* [Work order]:
Would you give all of the records again, exactly as they read?

* [Supplied data]:
--

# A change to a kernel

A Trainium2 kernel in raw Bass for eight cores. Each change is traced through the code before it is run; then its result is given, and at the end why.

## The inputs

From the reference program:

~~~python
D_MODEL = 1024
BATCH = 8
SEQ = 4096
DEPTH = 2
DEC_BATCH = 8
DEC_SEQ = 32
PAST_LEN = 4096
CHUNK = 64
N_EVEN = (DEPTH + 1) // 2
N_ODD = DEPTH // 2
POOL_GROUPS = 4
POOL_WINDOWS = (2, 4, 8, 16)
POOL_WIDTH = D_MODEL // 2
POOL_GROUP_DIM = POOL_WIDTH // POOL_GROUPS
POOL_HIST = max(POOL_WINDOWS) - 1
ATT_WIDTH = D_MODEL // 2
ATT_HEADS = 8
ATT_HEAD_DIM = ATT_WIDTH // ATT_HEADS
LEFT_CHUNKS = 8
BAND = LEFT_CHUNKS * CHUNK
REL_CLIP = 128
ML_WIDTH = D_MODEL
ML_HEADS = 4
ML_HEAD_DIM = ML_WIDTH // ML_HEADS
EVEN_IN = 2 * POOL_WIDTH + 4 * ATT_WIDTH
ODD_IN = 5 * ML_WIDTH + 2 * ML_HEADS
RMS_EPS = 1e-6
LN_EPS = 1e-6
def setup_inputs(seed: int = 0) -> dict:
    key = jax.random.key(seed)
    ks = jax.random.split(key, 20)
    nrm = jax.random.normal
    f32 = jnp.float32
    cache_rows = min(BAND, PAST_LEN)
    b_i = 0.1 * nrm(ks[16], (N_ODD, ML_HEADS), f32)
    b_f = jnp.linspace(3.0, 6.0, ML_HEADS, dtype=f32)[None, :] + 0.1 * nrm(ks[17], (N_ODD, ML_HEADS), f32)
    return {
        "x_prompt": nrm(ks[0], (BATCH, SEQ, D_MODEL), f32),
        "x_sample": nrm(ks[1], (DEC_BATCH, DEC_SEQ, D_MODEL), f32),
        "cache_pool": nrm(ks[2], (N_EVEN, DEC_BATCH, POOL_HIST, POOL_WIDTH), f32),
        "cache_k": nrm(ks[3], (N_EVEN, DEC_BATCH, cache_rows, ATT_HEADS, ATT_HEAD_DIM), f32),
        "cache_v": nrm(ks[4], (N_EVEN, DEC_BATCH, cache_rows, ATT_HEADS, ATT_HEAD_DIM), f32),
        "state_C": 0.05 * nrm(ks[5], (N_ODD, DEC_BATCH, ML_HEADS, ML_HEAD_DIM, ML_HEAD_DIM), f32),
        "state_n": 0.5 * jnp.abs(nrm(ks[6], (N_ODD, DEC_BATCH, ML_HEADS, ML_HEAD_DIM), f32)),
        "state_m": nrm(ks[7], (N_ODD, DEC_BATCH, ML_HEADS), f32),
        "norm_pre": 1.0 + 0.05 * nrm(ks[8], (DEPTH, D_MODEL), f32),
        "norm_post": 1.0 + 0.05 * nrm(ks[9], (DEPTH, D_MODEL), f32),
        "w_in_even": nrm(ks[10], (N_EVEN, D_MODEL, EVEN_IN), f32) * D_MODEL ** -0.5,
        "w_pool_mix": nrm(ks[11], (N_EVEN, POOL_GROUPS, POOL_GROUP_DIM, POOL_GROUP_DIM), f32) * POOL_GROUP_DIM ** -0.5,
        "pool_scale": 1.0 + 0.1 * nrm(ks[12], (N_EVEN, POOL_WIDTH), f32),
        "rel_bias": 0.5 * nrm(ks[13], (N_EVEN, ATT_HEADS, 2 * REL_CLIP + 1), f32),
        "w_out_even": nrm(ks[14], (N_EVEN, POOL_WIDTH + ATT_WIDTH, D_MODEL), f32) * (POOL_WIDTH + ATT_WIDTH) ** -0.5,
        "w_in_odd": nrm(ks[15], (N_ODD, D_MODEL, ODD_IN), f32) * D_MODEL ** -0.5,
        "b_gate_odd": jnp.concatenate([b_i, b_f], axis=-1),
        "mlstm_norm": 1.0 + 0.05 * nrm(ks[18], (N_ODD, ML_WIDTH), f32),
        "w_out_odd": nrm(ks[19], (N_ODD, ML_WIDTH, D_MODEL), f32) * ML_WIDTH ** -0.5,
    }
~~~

--

* [Task output]:
# A change to a kernel

A Trainium2 kernel in raw Bass for eight cores. Each change is traced through the code before it is run; then its result is given, and at the end why.

## The inputs

From the reference program:

~~~python
D_MODEL = 1024
BATCH = 8
SEQ = 4096
DEPTH = 2
DEC_BATCH = 8
DEC_SEQ = 32
PAST_LEN = 4096
CHUNK = 64
N_EVEN = (DEPTH + 1) // 2
N_ODD = DEPTH // 2
POOL_GROUPS = 4
POOL_WINDOWS = (2, 4, 8, 16)
POOL_WIDTH = D_MODEL // 2
POOL_GROUP_DIM = POOL_WIDTH // POOL_GROUPS
POOL_HIST = max(POOL_WINDOWS) - 1
ATT_WIDTH = D_MODEL // 2
ATT_HEADS = 8
ATT_HEAD_DIM = ATT_WIDTH // ATT_HEADS
LEFT_CHUNKS = 8
BAND = LEFT_CHUNKS * CHUNK
REL_CLIP = 128
ML_WIDTH = D_MODEL
ML_HEADS = 4
ML_HEAD_DIM = ML_WIDTH // ML_HEADS
EVEN_IN = 2 * POOL_WIDTH + 4 * ATT_WIDTH
ODD_IN = 5 * ML_WIDTH + 2 * ML_HEADS
RMS_EPS = 1e-6
LN_EPS = 1e-6
def setup_inputs(seed: int = 0) -> dict:
    key = jax.random.key(seed)
    ks = jax.random.split(key, 20)
    nrm = jax.random.normal
    f32 = jnp.float32
    cache_rows = min(BAND, PAST_LEN)
    b_i = 0.1 * nrm(ks[16], (N_ODD, ML_HEADS), f32)
    b_f = jnp.linspace(3.0, 6.0, ML_HEADS, dtype=f32)[None, :] + 0.1 * nrm(ks[17], (N_ODD, ML_HEADS), f32)
    return {
        "x_prompt": nrm(ks[0], (BATCH, SEQ, D_MODEL), f32),
        "x_sample": nrm(ks[1], (DEC_BATCH, DEC_SEQ, D_MODEL), f32),
        "cache_pool": nrm(ks[2], (N_EVEN, DEC_BATCH, POOL_HIST, POOL_WIDTH), f32),
        "cache_k": nrm(ks[3], (N_EVEN, DEC_BATCH, cache_rows, ATT_HEADS, ATT_HEAD_DIM), f32),
        "cache_v": nrm(ks[4], (N_EVEN, DEC_BATCH, cache_rows, ATT_HEADS, ATT_HEAD_DIM), f32),
        "state_C": 0.05 * nrm(ks[5], (N_ODD, DEC_BATCH, ML_HEADS, ML_HEAD_DIM, ML_HEAD_DIM), f32),
        "state_n": 0.5 * jnp.abs(nrm(ks[6], (N_ODD, DEC_BATCH, ML_HEADS, ML_HEAD_DIM), f32)),
        "state_m": nrm(ks[7], (N_ODD, DEC_BATCH, ML_HEADS), f32),
        "norm_pre": 1.0 + 0.05 * nrm(ks[8], (DEPTH, D_MODEL), f32),
        "norm_post": 1.0 + 0.05 * nrm(ks[9], (DEPTH, D_MODEL), f32),
        "w_in_even": nrm(ks[10], (N_EVEN, D_MODEL, EVEN_IN), f32) * D_MODEL ** -0.5,
        "w_pool_mix": nrm(ks[11], (N_EVEN, POOL_GROUPS, POOL_GROUP_DIM, POOL_GROUP_DIM), f32) * POOL_GROUP_DIM ** -0.5,
        "pool_scale": 1.0 + 0.1 * nrm(ks[12], (N_EVEN, POOL_WIDTH), f32),
        "rel_bias": 0.5 * nrm(ks[13], (N_EVEN, ATT_HEADS, 2 * REL_CLIP + 1), f32),
        "w_out_even": nrm(ks[14], (N_EVEN, POOL_WIDTH + ATT_WIDTH, D_MODEL), f32) * (POOL_WIDTH + ATT_WIDTH) ** -0.5,
        "w_in_odd": nrm(ks[15], (N_ODD, D_MODEL, ODD_IN), f32) * D_MODEL ** -0.5,
        "b_gate_odd": jnp.concatenate([b_i, b_f], axis=-1),
        "mlstm_norm": 1.0 + 0.05 * nrm(ks[18], (N_ODD, ML_WIDTH), f32),
        "w_out_odd": nrm(ks[19], (N_ODD, ML_WIDTH, D_MODEL), f32) * ML_WIDTH ** -0.5,
    }
~~~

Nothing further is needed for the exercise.